── SUPPLIED MATERIAL ──
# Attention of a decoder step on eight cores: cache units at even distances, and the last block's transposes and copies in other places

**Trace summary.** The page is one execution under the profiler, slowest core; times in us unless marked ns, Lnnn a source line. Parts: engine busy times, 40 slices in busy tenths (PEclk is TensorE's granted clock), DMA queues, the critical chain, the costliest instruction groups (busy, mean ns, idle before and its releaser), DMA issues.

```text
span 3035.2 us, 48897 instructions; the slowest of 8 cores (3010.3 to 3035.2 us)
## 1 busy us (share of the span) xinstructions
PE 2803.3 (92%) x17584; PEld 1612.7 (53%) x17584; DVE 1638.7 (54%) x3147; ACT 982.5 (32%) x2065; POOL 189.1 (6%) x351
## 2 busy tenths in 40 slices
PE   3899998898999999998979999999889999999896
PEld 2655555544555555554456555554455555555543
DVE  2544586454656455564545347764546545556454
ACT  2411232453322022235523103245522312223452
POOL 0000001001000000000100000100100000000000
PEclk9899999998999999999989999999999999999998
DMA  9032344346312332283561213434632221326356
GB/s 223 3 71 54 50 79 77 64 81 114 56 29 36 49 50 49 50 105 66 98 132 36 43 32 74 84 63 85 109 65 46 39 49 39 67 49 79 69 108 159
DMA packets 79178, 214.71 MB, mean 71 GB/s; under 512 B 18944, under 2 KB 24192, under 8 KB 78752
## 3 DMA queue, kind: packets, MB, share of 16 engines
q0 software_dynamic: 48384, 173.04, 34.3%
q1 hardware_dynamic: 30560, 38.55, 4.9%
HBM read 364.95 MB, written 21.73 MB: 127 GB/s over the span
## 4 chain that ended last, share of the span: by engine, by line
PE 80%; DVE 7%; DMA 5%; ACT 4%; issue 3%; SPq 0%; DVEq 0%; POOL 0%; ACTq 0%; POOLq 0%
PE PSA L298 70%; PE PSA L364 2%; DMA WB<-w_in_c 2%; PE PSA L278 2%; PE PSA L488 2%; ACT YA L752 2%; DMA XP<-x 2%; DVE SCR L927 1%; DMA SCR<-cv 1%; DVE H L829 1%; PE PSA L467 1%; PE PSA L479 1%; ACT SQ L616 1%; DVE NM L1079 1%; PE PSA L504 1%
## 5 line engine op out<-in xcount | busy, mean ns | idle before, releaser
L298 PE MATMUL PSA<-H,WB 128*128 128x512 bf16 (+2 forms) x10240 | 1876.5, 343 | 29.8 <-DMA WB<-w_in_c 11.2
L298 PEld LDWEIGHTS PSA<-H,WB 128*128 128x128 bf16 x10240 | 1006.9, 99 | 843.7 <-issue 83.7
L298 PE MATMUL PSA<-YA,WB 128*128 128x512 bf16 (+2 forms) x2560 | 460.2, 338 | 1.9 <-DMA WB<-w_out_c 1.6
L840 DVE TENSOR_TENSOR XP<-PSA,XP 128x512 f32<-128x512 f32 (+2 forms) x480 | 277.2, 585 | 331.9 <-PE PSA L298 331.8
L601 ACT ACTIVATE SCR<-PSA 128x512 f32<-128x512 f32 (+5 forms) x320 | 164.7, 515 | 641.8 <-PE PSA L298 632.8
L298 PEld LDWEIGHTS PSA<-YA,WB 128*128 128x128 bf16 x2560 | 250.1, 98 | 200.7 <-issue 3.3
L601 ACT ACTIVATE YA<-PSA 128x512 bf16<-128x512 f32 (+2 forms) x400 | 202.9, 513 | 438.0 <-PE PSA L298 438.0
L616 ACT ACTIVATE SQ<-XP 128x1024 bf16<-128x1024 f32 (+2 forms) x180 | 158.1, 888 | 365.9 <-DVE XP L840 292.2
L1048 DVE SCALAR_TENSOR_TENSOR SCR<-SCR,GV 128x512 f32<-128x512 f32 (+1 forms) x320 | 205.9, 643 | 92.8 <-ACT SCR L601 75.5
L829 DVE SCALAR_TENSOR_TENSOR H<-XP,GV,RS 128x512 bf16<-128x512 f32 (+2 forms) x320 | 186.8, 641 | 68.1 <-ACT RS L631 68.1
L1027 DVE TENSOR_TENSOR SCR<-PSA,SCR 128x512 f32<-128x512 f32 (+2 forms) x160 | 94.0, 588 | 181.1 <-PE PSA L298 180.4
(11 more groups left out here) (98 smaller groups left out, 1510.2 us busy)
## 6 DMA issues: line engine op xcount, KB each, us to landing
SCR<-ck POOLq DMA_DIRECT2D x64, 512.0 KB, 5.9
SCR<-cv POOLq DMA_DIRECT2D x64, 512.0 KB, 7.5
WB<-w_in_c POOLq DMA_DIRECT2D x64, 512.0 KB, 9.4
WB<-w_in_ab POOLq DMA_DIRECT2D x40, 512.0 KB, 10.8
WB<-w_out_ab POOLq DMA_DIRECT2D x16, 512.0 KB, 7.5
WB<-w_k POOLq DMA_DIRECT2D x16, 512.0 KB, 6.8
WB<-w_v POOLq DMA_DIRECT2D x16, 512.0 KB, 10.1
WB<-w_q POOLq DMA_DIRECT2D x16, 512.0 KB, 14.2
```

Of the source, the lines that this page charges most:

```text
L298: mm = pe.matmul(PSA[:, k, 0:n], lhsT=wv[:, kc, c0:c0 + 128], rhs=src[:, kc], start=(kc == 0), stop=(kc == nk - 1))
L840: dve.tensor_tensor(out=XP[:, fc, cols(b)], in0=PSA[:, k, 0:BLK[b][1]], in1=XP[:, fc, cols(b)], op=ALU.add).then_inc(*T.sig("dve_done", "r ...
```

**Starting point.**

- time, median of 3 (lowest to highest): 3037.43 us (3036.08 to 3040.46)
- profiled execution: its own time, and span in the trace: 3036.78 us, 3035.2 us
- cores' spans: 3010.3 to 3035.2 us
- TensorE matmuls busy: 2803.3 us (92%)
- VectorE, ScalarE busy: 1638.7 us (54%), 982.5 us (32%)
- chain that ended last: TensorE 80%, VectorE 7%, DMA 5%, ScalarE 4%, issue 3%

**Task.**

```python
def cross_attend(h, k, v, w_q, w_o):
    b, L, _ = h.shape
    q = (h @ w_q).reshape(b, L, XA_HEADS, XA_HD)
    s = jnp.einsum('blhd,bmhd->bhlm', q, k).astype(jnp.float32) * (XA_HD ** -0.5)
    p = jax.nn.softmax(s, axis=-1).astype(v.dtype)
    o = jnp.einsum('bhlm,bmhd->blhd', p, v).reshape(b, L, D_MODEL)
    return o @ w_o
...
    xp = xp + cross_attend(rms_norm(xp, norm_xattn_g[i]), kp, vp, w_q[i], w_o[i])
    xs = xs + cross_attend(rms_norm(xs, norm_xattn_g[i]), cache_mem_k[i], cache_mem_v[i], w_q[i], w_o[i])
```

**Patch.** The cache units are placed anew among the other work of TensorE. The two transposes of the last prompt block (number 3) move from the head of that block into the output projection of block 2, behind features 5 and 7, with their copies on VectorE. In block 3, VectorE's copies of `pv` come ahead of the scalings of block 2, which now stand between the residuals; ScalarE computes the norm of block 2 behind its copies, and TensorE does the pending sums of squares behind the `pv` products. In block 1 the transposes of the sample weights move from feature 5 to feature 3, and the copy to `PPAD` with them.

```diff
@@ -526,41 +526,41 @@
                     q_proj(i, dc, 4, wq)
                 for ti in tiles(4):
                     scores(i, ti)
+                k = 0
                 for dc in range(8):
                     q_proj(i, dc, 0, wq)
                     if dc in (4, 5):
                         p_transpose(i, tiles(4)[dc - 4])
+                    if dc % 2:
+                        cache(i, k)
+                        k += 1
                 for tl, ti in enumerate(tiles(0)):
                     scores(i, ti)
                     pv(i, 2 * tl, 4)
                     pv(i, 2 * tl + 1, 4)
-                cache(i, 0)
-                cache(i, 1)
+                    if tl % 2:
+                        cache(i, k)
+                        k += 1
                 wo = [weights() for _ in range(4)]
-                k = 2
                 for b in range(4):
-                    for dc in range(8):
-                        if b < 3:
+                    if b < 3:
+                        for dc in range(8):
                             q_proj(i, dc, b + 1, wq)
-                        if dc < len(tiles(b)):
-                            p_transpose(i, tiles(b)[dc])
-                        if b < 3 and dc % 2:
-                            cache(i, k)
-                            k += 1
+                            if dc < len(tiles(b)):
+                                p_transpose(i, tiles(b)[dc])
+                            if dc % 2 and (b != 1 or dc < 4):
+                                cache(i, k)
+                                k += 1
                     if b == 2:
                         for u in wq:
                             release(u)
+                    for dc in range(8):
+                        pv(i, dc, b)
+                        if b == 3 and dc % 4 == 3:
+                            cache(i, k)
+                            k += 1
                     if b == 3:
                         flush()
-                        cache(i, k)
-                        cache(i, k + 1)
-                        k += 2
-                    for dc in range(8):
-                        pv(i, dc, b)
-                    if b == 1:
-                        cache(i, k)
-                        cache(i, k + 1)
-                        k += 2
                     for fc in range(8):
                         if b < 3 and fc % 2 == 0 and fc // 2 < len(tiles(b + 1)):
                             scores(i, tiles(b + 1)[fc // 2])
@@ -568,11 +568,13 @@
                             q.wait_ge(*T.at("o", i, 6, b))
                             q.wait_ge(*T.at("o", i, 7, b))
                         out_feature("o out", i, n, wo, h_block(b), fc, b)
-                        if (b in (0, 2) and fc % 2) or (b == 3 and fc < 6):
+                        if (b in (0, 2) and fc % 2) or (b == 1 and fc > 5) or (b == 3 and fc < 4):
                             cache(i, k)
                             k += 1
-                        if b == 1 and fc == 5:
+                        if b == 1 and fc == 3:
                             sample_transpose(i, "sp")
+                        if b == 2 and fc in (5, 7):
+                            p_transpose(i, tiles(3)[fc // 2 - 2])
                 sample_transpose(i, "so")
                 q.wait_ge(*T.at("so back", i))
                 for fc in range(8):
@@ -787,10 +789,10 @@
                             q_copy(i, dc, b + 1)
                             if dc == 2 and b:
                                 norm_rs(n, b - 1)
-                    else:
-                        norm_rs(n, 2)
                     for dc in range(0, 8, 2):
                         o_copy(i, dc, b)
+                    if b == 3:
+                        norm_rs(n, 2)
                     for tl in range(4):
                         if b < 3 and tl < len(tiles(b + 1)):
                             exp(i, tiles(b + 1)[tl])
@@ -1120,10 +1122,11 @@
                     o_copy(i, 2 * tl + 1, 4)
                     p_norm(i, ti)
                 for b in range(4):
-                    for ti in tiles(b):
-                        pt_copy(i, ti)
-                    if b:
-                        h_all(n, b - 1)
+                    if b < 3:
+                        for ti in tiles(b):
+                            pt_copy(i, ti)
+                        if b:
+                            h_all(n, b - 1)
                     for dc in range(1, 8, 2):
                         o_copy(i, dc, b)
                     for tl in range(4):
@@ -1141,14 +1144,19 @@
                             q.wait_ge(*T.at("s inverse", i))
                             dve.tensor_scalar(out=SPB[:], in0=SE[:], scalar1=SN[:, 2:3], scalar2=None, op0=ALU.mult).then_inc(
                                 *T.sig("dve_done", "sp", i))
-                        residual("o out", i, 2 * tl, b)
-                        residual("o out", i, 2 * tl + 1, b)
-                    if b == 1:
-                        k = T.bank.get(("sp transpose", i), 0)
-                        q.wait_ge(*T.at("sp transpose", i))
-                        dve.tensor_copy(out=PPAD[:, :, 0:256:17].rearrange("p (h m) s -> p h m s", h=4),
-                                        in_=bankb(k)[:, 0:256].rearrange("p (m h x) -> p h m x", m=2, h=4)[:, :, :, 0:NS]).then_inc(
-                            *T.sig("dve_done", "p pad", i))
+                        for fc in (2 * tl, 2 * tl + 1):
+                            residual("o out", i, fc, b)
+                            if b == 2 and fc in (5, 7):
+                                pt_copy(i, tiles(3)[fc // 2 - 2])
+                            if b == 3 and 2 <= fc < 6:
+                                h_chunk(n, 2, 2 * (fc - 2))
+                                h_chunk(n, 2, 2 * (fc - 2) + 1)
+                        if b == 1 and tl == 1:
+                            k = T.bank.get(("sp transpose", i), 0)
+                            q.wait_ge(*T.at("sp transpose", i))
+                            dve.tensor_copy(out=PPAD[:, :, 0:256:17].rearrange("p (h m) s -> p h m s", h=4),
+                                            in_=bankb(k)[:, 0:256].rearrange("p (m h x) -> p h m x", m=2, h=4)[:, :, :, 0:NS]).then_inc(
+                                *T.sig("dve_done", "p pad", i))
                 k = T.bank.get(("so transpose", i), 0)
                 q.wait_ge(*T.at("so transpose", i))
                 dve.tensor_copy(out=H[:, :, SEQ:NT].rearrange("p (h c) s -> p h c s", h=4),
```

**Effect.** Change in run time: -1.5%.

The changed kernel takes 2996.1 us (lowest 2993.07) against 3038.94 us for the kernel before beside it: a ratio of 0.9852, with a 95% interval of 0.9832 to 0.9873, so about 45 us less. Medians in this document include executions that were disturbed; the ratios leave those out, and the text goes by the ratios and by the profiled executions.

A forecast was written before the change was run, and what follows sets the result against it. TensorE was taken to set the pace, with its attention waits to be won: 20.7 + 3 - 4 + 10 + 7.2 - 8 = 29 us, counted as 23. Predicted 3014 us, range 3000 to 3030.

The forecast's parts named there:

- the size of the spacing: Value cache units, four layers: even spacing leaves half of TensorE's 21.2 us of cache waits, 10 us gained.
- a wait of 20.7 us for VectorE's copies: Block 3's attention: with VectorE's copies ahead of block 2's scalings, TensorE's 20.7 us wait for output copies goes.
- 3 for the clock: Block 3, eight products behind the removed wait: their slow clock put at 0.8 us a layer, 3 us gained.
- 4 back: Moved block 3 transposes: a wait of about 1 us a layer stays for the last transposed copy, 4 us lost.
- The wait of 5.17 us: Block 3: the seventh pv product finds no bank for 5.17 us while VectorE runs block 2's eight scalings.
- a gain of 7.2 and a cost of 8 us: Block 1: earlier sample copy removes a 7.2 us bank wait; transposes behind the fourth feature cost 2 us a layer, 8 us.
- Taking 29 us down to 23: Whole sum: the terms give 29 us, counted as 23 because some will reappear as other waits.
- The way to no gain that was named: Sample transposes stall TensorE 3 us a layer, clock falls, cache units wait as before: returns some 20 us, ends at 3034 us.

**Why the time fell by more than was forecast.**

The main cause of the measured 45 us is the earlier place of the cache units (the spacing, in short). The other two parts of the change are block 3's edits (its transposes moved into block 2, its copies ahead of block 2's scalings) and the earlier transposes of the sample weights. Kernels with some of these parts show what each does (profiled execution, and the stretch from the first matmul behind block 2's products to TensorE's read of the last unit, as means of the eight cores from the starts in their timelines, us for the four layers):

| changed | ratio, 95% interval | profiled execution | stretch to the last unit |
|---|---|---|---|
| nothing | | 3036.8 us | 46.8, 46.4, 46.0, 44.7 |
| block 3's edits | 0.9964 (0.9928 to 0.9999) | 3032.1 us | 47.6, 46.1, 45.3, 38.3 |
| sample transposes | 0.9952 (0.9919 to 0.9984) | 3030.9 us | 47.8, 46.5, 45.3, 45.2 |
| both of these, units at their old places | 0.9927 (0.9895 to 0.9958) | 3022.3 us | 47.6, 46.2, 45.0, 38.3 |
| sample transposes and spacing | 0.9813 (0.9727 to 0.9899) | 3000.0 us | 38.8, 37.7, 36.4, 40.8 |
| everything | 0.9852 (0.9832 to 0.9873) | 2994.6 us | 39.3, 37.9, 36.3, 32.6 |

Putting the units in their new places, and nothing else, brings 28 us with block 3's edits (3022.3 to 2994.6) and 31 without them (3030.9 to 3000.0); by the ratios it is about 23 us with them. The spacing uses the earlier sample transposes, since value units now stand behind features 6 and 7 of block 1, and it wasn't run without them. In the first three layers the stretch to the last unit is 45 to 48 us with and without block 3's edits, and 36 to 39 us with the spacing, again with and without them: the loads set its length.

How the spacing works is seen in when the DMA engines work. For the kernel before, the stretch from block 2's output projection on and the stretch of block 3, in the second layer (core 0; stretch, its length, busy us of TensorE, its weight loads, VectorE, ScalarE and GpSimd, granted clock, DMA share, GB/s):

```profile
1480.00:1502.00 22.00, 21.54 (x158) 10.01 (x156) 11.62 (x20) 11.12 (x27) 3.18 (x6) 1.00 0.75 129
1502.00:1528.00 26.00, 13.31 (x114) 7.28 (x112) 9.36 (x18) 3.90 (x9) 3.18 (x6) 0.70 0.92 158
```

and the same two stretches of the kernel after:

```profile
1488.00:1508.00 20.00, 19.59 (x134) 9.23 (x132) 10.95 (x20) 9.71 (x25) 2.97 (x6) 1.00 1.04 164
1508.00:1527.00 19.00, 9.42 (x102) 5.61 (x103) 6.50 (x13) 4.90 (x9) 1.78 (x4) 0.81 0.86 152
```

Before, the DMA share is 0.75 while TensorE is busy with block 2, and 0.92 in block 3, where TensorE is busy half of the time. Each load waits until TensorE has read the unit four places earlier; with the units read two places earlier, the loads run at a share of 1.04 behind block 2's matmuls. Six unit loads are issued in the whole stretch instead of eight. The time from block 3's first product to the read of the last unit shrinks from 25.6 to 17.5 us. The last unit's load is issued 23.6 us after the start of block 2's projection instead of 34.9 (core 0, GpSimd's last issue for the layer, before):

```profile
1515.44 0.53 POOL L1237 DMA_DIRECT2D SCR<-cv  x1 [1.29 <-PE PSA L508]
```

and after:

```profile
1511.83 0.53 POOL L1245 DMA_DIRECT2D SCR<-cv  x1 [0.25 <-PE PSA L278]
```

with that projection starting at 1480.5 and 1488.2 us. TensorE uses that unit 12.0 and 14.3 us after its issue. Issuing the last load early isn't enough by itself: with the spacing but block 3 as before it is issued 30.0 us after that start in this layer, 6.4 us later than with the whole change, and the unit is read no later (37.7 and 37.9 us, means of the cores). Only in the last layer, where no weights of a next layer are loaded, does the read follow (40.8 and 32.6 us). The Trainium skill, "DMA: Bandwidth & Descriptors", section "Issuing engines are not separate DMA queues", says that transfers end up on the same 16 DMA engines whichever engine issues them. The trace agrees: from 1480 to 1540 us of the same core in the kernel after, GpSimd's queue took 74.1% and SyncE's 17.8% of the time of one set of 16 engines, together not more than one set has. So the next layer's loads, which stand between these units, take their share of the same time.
───
── SUPPLIED MATERIAL ──
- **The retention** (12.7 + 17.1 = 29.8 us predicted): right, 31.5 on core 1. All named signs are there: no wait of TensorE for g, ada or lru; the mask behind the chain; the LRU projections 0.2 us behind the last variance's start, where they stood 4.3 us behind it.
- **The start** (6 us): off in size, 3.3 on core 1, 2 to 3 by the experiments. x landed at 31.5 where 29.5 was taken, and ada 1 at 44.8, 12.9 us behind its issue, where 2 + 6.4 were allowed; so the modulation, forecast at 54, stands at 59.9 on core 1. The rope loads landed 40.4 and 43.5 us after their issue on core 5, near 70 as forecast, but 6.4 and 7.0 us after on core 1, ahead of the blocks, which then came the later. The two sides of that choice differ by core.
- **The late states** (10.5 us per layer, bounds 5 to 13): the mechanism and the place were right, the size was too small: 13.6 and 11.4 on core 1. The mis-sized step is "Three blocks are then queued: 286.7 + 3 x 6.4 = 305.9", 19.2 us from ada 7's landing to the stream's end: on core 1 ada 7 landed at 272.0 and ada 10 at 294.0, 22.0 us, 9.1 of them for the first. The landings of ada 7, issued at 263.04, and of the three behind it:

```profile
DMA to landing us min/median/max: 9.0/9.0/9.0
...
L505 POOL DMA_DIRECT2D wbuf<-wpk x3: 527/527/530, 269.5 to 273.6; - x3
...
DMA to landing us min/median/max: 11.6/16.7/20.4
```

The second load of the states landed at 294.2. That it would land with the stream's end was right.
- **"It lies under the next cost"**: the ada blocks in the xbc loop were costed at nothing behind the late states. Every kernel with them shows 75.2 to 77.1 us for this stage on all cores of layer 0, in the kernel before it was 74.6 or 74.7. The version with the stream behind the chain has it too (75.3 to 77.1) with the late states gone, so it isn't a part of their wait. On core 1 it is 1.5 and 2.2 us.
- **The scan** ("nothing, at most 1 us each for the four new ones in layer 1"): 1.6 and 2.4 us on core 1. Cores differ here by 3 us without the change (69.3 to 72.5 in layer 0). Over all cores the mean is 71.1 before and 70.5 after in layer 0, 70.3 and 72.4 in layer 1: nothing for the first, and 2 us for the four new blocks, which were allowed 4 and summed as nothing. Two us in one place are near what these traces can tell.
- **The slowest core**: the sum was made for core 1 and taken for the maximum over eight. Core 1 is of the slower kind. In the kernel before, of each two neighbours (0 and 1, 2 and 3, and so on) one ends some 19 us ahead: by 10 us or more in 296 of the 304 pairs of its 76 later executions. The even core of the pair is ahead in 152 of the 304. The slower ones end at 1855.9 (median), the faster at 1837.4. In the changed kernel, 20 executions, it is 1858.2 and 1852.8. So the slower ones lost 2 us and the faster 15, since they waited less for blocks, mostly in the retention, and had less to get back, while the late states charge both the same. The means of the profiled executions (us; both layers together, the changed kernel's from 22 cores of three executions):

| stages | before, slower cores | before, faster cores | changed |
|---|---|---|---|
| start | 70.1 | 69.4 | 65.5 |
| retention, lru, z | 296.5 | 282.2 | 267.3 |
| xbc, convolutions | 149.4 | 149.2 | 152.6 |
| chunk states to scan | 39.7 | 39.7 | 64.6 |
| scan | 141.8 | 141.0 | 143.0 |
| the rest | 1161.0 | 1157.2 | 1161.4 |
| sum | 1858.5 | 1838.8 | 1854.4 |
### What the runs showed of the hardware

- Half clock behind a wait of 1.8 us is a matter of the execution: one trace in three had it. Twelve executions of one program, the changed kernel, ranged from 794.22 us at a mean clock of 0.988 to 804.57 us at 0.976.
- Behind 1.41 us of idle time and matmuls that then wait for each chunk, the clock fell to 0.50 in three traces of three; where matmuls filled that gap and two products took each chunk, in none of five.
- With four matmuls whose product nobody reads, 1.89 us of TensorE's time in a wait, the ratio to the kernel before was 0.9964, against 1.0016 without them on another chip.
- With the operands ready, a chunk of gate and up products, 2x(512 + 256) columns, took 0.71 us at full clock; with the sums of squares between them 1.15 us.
───
── SUPPLIED MATERIAL ──
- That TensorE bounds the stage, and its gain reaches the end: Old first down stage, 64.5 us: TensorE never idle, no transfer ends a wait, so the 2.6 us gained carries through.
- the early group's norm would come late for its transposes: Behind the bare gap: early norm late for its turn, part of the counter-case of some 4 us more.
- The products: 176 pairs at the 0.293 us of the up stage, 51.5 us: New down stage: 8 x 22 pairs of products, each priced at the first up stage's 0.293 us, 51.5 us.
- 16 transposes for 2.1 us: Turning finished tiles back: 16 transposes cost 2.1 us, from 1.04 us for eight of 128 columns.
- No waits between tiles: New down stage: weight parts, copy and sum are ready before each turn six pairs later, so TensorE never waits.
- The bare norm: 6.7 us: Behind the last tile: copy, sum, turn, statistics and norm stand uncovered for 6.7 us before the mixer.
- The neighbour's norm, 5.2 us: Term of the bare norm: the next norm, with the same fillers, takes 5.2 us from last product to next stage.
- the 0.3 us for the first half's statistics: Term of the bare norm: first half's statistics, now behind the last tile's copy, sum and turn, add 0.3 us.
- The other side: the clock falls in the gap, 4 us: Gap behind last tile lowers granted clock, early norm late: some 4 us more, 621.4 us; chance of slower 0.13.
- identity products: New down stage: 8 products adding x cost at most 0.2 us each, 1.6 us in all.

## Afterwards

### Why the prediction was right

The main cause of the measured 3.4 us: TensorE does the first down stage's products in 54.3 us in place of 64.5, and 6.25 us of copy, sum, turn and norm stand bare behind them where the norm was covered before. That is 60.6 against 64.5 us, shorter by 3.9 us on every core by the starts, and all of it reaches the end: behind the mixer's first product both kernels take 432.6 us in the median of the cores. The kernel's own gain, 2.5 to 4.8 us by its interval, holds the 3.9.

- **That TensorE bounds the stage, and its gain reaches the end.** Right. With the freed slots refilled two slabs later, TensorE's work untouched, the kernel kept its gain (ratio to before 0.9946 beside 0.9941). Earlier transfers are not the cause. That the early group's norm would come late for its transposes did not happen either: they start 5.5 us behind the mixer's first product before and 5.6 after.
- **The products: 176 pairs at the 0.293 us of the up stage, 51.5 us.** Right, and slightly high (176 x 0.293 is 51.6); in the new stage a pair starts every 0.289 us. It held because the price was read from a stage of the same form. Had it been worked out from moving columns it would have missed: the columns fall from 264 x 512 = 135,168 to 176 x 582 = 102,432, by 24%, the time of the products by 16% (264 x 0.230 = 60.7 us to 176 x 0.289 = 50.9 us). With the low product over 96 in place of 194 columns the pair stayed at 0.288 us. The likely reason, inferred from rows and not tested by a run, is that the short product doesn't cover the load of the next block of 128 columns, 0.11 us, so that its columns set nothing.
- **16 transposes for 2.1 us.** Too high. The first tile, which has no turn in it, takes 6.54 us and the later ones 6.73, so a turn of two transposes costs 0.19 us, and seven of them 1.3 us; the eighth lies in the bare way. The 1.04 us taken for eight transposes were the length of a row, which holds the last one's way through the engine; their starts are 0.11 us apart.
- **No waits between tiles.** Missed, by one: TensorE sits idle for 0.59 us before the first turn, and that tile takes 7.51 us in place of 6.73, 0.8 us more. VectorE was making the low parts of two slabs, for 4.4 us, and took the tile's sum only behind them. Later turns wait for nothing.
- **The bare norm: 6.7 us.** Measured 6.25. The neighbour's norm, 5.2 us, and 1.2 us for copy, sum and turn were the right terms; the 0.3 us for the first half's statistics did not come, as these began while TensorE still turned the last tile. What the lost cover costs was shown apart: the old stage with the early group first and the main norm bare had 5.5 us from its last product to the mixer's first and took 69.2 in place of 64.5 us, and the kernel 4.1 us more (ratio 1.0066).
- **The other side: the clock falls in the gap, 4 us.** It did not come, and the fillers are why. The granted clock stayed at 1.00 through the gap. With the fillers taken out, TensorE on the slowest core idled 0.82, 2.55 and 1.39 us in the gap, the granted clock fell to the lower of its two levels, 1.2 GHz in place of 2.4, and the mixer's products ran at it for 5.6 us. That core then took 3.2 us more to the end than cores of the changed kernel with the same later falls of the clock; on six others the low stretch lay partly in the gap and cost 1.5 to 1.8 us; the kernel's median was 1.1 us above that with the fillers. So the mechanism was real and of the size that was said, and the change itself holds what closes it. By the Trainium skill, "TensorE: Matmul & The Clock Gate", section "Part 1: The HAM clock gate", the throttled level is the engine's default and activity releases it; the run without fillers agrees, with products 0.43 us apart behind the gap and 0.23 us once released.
───
» **YOUR GOAL**
Based on the entries above, please count how many lines contain the string "astype", and reply with the figure only.

» **FINISHED TASK**
2